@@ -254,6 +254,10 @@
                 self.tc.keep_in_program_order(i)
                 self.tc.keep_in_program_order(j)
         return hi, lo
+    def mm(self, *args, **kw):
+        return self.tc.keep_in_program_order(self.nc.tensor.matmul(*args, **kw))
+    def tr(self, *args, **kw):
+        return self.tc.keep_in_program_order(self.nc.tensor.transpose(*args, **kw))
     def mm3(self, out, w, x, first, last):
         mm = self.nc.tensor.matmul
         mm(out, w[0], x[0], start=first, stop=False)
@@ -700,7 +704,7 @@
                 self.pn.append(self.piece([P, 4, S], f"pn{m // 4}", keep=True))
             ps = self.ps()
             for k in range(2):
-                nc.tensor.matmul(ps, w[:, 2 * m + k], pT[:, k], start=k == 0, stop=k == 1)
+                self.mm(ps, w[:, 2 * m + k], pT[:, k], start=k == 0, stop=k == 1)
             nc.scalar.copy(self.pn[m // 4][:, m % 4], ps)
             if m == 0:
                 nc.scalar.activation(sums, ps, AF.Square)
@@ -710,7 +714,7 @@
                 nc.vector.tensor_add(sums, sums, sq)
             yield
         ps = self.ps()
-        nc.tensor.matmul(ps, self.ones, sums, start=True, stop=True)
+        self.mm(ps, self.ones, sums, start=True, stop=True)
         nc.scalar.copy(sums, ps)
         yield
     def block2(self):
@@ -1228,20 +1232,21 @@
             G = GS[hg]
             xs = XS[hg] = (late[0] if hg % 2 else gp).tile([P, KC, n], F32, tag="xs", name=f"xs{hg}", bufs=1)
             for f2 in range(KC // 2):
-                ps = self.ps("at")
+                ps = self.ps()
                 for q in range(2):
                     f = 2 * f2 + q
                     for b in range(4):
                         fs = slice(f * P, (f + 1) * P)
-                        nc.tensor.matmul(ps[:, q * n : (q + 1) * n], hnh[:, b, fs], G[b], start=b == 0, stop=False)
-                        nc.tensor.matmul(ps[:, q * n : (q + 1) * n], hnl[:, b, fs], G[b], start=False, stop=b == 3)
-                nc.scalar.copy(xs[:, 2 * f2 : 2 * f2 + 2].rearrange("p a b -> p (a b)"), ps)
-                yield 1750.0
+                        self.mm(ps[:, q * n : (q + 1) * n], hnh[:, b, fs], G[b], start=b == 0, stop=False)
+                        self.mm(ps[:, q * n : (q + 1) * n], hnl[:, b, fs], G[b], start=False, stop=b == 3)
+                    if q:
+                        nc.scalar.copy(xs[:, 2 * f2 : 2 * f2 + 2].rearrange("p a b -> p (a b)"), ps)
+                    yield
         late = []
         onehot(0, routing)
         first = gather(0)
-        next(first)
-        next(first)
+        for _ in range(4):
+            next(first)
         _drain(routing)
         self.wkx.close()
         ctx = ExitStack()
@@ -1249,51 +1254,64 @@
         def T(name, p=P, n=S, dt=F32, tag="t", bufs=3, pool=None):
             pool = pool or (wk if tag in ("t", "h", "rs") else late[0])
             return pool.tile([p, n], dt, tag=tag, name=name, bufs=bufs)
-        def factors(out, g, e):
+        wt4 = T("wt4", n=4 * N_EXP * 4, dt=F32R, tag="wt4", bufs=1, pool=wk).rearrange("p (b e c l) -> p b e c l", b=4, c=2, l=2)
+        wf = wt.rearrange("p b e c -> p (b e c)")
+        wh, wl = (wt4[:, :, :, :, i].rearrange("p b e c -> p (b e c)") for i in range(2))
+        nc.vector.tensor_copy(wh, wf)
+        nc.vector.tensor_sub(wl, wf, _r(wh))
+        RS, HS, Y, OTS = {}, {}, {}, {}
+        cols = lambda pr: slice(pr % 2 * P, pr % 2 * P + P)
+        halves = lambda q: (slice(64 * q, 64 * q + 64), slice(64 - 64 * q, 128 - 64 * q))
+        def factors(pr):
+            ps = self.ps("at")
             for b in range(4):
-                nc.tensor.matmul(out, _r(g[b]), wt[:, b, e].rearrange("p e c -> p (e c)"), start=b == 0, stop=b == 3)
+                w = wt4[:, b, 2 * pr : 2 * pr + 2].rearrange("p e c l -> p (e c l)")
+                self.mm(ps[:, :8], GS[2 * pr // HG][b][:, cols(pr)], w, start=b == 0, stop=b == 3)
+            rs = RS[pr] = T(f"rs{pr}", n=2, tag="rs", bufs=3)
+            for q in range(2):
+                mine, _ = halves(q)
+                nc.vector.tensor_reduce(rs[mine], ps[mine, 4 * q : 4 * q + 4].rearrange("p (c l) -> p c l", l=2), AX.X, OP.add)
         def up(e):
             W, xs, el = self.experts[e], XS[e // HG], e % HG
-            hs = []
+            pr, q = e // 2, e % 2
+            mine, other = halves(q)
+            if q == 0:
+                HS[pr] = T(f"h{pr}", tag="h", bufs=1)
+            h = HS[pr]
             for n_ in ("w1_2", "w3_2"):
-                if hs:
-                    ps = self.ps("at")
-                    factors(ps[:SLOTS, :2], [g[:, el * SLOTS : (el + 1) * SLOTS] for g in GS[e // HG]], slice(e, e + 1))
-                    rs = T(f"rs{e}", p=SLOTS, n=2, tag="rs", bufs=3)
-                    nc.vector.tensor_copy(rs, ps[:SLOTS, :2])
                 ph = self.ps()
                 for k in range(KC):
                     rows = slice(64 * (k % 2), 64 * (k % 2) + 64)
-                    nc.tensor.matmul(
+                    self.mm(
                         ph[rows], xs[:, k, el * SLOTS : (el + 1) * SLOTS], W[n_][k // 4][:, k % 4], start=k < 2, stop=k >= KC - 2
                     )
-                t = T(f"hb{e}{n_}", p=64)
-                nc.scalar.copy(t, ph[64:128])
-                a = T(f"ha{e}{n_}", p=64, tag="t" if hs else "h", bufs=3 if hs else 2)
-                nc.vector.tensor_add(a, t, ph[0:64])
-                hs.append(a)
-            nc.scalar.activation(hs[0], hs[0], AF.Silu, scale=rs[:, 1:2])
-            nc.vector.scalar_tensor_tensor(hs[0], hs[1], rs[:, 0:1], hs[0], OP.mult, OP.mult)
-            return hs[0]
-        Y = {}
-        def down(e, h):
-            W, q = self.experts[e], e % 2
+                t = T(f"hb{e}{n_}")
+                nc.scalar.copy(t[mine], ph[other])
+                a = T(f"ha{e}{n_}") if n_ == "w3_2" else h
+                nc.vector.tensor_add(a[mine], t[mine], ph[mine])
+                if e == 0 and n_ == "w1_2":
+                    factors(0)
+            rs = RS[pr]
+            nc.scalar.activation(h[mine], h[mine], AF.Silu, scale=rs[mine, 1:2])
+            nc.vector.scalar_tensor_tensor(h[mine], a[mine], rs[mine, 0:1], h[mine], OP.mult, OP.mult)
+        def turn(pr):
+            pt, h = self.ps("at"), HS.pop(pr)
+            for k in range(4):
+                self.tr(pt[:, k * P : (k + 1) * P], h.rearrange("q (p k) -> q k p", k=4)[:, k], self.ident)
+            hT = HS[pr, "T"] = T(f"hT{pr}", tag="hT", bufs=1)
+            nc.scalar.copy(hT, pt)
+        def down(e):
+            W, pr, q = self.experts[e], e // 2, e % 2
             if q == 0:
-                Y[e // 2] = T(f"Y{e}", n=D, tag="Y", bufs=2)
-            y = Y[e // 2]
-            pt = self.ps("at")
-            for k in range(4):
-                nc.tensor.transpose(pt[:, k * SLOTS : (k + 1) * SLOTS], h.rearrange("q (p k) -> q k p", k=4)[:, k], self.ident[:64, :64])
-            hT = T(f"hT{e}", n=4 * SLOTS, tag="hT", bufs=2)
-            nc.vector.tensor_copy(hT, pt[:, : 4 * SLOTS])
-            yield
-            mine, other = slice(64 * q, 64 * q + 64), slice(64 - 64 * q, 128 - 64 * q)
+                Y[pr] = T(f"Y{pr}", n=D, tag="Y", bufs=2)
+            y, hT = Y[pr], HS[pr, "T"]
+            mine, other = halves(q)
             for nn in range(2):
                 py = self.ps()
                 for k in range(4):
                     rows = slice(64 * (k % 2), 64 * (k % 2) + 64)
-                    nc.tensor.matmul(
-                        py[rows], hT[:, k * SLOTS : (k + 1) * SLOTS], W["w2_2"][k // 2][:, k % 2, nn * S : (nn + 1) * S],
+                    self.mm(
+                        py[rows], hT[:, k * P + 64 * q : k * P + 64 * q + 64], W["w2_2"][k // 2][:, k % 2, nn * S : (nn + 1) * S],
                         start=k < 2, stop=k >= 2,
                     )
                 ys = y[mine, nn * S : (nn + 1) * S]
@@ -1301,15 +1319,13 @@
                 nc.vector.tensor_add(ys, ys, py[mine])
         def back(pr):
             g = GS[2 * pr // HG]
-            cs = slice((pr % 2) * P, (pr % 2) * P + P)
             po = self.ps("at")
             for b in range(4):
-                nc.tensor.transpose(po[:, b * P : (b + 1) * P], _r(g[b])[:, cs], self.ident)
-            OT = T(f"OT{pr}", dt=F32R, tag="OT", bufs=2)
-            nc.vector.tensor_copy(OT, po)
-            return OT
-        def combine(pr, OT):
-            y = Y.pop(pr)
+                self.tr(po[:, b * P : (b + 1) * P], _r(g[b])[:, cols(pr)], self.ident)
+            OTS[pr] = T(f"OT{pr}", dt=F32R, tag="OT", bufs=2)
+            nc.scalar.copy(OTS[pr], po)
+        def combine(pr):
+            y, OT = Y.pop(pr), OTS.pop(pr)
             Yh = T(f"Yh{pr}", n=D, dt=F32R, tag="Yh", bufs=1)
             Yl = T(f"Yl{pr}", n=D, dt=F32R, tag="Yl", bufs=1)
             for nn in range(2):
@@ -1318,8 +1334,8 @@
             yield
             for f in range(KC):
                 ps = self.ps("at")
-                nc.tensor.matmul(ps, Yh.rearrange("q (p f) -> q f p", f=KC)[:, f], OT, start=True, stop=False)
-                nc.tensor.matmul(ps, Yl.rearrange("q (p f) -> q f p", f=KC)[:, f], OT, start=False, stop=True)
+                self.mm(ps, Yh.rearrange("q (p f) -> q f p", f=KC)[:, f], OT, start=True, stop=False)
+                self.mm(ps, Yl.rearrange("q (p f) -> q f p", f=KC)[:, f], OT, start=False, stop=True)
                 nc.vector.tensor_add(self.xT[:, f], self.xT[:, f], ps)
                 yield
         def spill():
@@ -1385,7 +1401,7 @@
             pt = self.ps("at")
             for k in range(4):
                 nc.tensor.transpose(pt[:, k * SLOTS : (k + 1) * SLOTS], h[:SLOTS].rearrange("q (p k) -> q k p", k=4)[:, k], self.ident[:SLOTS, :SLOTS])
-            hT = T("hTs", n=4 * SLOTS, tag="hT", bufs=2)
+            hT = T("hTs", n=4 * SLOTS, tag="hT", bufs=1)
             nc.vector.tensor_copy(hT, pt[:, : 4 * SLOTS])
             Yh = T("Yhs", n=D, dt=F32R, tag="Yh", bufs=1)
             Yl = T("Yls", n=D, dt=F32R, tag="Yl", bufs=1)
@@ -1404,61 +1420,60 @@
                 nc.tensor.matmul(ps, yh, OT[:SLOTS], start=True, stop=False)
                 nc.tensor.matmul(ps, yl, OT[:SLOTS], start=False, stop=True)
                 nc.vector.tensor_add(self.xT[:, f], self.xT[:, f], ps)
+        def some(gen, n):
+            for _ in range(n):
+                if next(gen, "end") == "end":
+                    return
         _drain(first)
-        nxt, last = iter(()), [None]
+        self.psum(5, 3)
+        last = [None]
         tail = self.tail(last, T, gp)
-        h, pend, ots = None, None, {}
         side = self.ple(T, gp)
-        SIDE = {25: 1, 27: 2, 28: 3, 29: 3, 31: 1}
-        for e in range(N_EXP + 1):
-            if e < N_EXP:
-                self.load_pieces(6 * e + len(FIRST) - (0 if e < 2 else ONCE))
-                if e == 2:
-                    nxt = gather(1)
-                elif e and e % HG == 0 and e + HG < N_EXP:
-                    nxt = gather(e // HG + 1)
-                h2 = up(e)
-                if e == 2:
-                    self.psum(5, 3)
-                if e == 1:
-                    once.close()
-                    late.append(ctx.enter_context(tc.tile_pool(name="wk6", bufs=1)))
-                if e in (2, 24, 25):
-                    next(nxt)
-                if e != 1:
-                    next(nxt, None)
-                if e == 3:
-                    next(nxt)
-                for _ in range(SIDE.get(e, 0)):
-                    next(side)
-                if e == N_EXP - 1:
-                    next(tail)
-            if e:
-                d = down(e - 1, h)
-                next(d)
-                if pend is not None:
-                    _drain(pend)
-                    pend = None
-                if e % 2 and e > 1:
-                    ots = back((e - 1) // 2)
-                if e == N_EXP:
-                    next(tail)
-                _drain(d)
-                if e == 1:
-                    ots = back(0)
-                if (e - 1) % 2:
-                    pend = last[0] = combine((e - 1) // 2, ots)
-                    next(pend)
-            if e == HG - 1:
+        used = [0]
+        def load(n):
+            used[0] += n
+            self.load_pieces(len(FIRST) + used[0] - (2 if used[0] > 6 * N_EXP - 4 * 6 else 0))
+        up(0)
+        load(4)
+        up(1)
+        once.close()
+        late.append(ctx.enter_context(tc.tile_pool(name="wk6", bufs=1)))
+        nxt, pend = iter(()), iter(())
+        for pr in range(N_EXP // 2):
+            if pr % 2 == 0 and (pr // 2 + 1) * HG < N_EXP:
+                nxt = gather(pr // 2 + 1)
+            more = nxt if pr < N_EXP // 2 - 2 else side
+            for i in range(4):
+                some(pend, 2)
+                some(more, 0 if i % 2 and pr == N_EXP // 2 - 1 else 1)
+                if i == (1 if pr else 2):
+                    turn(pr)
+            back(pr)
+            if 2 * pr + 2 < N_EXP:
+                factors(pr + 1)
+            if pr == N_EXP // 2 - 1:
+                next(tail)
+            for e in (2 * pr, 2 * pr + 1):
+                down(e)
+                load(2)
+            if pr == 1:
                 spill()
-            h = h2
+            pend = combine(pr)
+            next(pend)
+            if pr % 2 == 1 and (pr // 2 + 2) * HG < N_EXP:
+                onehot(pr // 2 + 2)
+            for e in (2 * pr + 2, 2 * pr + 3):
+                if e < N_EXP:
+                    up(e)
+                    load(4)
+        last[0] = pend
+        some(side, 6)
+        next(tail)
+++
§ **Activity**
What is needed is an exact retyping of every line from the one containing "0 and (pr //" through the final line of the entries, and only those lines.

§ **Reply**
+            if pr % 2 == 0 and (pr // 2 + 1) * HG < N_EXP:
+                nxt = gather(pr // 2 + 1)
+            more = nxt if pr < N_EXP // 2 - 2 else side
+            for i in range(4):
+                some(pend, 2)
+                some(more, 0 if i % 2 and pr == N_EXP // 2 - 1 else 1)
+                if i == (1 if pr else 2):
+                    turn(pr)
+            back(pr)
+            if 2 * pr + 2 < N_EXP:
+                factors(pr + 1)
+            if pr == N_EXP // 2 - 1:
+                next(tail)
+            for e in (2 * pr, 2 * pr + 1):
+                down(e)
+                load(2)
+            if pr == 1:
                 spill()
-            h = h2
+            pend = combine(pr)
+            next(pend)
+            if pr % 2 == 1 and (pr // 2 + 2) * HG < N_EXP:
+                onehot(pr // 2 + 2)
+            for e in (2 * pr + 2, 2 * pr + 3):
+                if e < N_EXP:
+                    up(e)
+                    load(4)
+        last[0] = pend
+        some(side, 6)
+        next(tail)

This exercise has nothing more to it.